▶ [Instructions to follow]:
Would you return every line of the listing below that has "change" in it?

BEGIN

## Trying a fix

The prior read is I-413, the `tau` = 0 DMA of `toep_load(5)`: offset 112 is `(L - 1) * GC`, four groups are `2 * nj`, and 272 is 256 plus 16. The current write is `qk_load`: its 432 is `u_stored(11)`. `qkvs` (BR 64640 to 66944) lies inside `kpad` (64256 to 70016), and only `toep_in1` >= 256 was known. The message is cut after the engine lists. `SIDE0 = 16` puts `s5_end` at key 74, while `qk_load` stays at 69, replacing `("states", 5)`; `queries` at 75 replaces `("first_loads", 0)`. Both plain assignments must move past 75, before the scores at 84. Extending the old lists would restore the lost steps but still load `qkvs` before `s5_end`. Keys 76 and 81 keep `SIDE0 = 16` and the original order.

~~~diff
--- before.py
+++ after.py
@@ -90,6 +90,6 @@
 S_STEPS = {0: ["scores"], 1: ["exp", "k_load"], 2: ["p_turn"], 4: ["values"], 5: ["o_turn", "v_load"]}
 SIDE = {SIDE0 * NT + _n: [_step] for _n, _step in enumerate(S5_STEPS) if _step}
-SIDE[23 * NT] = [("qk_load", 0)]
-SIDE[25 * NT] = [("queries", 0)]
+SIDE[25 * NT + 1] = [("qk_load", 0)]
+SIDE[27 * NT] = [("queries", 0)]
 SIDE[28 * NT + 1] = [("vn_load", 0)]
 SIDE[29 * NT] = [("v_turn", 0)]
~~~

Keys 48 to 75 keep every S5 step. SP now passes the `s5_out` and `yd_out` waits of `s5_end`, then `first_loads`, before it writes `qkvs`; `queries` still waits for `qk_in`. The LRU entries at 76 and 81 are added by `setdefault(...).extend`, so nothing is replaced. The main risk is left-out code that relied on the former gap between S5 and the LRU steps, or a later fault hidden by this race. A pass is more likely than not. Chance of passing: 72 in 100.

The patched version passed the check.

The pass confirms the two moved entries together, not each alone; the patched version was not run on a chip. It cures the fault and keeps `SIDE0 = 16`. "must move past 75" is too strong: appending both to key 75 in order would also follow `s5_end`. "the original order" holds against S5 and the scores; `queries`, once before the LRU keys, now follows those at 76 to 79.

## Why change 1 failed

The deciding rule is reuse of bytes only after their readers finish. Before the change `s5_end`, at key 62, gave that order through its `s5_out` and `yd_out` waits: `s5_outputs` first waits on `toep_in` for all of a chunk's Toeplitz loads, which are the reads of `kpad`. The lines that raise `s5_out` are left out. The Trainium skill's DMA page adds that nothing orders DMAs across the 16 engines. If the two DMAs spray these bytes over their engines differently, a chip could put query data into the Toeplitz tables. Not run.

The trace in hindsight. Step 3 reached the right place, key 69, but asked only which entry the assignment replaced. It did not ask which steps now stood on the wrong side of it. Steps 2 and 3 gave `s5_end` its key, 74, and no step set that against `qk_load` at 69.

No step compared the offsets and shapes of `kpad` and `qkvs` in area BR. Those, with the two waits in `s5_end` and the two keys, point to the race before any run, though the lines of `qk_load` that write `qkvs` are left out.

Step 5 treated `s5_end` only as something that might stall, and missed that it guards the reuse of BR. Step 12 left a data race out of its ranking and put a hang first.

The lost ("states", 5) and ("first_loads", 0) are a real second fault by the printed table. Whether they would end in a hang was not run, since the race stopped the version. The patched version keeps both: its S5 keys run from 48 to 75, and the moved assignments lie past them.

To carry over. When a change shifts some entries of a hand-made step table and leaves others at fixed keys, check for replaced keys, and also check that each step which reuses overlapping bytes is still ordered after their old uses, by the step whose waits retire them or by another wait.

END

▶ [Result]:
## Why change 1 failed
The deciding rule is reuse of bytes only after their readers finish. Before the change `s5_end`, at key 62, gave that order through its `s5_out` and `yd_out` waits: `s5_outputs` first waits on `toep_in` for all of a chunk's Toeplitz loads, which are the reads of `kpad`. The lines that raise `s5_out` are left out. The Trainium skill's DMA page adds that nothing orders DMAs across the 16 engines. If the two DMAs spray these bytes over their engines differently, a chip could put query data into the Toeplitz tables. Not run.
To carry over. When a change shifts some entries of a hand-made step table and leaves others at fixed keys, check for replaced keys, and also check that each step which reuses overlapping bytes is still ordered after their old uses, by the step whose waits retire them or by another wait.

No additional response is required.